#### Work to complete
Could you print exactly the lines of the listing below, starting at the line that has "RaceCondition: Single-core race (core 0)" and ending at the line that has "WRITE(scr) without proper", and only those lines?

#### Records supplied
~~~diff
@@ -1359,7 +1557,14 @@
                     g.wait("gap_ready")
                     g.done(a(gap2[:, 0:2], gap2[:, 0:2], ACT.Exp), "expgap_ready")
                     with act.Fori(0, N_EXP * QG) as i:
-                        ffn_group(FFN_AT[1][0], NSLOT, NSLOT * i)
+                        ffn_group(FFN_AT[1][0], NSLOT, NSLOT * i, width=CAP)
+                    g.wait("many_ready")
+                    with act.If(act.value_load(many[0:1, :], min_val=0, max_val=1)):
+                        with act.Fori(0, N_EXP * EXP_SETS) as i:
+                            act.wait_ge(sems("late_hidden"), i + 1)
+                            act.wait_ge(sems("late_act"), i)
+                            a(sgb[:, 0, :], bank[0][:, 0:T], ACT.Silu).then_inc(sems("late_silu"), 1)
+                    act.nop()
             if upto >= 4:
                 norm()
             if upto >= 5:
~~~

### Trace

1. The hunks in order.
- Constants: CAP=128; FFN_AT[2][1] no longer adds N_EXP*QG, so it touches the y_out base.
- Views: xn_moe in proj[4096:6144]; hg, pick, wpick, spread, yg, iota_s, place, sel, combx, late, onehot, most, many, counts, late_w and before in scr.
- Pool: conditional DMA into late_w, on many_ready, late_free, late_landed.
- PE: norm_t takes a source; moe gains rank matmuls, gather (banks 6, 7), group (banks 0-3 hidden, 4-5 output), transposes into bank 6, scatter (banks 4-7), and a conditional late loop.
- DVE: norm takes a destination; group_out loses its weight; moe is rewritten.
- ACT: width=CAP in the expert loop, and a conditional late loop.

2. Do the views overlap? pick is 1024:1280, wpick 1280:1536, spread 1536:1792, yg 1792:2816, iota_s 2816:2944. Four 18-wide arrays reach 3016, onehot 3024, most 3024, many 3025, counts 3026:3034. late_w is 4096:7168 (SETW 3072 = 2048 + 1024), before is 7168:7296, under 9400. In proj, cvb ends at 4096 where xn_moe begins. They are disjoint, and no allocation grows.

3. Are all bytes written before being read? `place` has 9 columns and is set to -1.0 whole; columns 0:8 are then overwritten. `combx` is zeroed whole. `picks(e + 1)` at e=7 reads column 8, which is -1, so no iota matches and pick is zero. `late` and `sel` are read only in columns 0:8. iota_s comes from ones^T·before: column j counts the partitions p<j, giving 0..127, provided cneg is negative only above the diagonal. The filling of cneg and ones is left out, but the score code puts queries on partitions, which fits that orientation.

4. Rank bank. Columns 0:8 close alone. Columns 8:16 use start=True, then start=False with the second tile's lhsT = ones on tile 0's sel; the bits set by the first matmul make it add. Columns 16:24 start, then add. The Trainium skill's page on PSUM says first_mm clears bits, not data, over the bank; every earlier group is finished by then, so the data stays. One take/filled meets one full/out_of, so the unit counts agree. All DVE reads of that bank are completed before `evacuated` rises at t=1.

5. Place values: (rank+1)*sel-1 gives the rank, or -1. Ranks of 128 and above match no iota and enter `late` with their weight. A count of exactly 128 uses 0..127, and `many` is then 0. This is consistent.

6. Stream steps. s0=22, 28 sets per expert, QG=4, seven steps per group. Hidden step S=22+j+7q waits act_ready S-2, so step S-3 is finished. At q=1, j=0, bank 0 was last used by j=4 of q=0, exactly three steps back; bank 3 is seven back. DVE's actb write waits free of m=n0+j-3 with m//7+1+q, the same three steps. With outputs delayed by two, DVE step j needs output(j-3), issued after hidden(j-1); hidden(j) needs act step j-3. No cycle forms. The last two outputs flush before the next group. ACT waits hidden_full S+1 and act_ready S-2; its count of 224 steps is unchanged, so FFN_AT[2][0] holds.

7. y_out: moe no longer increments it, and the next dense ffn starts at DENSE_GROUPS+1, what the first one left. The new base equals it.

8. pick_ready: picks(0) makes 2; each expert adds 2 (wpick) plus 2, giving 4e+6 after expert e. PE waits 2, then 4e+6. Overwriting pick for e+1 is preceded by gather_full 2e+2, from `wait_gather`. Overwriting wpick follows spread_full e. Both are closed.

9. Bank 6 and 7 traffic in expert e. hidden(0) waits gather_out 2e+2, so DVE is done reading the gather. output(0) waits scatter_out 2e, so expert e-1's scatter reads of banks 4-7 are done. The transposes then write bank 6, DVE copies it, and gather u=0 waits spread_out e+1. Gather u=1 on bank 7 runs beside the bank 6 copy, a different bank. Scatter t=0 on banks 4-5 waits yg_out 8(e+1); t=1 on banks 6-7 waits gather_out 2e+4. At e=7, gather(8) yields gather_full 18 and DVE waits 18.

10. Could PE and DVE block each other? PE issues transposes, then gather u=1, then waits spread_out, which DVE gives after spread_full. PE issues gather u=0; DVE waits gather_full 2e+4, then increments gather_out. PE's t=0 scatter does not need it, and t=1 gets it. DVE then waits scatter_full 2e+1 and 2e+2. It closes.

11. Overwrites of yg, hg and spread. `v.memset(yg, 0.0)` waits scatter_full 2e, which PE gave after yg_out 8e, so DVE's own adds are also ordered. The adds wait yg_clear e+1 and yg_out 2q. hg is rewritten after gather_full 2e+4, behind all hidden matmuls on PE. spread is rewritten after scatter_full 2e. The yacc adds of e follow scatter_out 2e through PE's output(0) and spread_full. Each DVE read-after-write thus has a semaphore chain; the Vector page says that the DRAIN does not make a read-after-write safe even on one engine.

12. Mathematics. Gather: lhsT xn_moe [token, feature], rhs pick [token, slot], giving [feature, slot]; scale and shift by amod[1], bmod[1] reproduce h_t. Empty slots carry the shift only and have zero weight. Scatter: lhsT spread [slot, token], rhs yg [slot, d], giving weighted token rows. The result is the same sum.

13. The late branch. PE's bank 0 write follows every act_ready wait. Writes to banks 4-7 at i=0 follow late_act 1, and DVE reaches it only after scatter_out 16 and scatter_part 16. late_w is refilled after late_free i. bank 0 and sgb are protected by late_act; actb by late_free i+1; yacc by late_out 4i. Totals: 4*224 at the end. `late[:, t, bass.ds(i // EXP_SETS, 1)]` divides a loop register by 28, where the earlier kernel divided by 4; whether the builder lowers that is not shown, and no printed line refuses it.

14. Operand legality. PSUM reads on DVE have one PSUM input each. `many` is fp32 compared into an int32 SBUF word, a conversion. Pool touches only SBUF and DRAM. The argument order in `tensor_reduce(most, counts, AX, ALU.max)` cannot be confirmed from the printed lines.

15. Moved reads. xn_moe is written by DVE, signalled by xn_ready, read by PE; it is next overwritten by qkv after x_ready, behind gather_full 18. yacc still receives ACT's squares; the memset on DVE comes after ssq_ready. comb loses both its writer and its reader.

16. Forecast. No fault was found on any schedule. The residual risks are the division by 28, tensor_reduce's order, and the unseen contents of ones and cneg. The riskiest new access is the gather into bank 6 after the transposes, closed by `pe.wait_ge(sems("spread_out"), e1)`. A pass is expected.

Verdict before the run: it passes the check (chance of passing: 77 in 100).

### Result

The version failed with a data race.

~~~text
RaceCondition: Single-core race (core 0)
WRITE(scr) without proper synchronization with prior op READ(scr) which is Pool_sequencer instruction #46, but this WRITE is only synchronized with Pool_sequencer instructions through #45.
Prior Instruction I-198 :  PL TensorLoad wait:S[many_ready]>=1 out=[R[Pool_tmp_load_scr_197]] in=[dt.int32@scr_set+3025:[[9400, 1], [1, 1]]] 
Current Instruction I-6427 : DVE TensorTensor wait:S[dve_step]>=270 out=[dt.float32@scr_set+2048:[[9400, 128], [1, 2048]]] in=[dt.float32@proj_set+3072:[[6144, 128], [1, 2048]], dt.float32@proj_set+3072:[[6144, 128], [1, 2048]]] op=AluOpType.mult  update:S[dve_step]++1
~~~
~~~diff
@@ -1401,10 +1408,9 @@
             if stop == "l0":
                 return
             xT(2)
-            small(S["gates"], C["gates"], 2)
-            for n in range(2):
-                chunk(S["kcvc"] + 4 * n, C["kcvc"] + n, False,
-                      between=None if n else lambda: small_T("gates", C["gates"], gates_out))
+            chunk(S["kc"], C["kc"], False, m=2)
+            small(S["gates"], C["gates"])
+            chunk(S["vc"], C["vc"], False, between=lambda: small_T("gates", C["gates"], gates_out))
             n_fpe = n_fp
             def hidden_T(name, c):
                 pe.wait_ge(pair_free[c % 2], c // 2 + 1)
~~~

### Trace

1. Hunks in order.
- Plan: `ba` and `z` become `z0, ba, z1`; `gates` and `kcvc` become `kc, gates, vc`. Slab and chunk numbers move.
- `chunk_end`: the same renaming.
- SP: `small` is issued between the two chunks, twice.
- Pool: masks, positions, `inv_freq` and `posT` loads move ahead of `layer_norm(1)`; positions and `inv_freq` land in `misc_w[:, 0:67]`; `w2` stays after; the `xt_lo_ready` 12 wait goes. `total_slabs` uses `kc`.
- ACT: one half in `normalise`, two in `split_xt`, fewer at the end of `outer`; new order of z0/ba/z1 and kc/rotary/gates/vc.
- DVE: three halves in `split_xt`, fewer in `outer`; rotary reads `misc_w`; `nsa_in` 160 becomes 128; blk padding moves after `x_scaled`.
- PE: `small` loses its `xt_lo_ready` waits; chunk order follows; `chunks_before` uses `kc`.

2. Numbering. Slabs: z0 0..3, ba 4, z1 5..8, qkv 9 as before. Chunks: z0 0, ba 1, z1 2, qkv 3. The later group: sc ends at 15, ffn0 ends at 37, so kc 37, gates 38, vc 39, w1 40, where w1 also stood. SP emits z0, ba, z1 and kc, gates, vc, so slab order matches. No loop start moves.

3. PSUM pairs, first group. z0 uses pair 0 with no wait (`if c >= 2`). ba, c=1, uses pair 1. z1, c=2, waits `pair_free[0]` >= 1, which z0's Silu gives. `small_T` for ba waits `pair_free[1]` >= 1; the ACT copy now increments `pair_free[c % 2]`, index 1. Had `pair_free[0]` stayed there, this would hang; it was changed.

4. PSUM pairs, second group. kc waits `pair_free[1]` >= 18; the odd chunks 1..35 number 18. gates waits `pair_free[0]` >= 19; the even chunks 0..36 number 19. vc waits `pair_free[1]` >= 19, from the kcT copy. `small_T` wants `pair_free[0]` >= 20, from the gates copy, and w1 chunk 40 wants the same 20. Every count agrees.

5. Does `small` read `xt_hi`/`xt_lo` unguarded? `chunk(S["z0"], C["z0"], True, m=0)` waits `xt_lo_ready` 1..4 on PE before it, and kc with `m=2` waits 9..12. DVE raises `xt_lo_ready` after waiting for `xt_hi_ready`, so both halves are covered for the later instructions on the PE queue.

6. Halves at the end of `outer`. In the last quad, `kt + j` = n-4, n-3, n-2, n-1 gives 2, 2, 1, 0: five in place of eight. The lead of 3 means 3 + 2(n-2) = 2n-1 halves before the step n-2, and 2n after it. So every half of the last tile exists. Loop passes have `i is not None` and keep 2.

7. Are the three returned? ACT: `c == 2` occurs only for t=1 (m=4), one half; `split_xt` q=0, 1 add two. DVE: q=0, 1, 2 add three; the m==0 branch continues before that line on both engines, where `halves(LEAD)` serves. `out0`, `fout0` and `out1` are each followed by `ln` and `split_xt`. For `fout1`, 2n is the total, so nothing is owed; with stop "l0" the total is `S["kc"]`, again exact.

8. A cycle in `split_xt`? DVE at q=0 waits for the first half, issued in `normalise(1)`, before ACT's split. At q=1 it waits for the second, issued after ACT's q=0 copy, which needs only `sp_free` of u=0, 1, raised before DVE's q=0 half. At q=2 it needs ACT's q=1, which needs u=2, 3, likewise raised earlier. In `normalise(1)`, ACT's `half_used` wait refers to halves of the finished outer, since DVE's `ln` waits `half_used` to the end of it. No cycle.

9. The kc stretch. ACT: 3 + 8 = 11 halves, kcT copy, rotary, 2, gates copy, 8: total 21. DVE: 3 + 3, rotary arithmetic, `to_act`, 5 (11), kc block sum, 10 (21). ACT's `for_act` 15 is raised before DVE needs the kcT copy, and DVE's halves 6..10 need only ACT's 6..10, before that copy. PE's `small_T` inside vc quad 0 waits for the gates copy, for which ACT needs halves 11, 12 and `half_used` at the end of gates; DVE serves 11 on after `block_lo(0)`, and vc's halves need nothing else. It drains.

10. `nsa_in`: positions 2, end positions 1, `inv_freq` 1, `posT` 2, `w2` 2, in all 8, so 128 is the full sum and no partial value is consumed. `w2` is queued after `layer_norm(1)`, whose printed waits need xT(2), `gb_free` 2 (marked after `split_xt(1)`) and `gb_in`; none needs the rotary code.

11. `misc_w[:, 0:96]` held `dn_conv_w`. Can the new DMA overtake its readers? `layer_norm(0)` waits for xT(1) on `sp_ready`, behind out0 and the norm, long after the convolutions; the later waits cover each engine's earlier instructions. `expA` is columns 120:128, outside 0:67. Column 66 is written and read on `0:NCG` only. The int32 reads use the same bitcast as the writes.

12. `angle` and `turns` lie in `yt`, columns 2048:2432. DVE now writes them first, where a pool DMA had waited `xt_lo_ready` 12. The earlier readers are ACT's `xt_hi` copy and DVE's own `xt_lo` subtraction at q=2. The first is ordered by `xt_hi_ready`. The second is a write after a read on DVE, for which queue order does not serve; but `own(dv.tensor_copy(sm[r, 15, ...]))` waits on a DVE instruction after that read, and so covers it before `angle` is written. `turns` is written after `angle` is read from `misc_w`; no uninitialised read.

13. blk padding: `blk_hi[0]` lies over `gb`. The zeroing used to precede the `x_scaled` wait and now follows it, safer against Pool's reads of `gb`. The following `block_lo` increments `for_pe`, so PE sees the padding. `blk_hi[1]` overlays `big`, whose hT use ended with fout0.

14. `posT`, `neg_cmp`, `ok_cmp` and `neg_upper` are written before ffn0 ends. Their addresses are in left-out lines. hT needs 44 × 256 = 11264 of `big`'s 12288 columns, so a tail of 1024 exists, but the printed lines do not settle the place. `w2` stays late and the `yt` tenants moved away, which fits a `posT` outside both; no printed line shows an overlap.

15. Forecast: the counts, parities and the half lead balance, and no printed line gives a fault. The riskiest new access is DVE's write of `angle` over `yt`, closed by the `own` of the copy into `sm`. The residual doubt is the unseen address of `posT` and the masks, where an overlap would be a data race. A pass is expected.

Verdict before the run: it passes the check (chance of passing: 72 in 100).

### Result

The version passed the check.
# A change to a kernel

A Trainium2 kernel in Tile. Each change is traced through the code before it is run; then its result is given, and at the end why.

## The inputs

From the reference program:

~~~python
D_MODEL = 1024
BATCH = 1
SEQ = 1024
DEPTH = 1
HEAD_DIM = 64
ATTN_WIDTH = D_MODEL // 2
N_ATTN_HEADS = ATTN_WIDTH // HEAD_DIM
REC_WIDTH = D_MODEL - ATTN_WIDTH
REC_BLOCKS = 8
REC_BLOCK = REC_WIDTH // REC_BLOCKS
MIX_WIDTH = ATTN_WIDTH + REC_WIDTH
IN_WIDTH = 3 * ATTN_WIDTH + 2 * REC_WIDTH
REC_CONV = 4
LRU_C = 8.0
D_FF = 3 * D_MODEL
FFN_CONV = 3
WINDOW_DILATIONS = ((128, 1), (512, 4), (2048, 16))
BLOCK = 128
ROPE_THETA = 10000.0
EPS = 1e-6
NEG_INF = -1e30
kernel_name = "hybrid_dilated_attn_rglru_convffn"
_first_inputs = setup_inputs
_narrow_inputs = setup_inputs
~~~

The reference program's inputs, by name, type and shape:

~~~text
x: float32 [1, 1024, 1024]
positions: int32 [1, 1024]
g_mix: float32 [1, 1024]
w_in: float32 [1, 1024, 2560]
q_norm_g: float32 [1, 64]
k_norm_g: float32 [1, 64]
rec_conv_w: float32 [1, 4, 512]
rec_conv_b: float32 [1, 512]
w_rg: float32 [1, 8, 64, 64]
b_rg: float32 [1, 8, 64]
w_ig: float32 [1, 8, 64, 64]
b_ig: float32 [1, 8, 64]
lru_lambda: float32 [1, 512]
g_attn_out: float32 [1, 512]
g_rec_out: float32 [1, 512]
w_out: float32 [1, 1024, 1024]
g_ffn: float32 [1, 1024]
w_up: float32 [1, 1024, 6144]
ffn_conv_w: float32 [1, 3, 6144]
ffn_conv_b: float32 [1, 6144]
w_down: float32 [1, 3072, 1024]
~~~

#### Task answer
RaceCondition: Single-core race (core 0)
WRITE(scr) without proper synchronization with prior op READ(scr) which is Pool_sequencer instruction #46, but this WRITE is only synchronized with Pool_sequencer instructions through #45.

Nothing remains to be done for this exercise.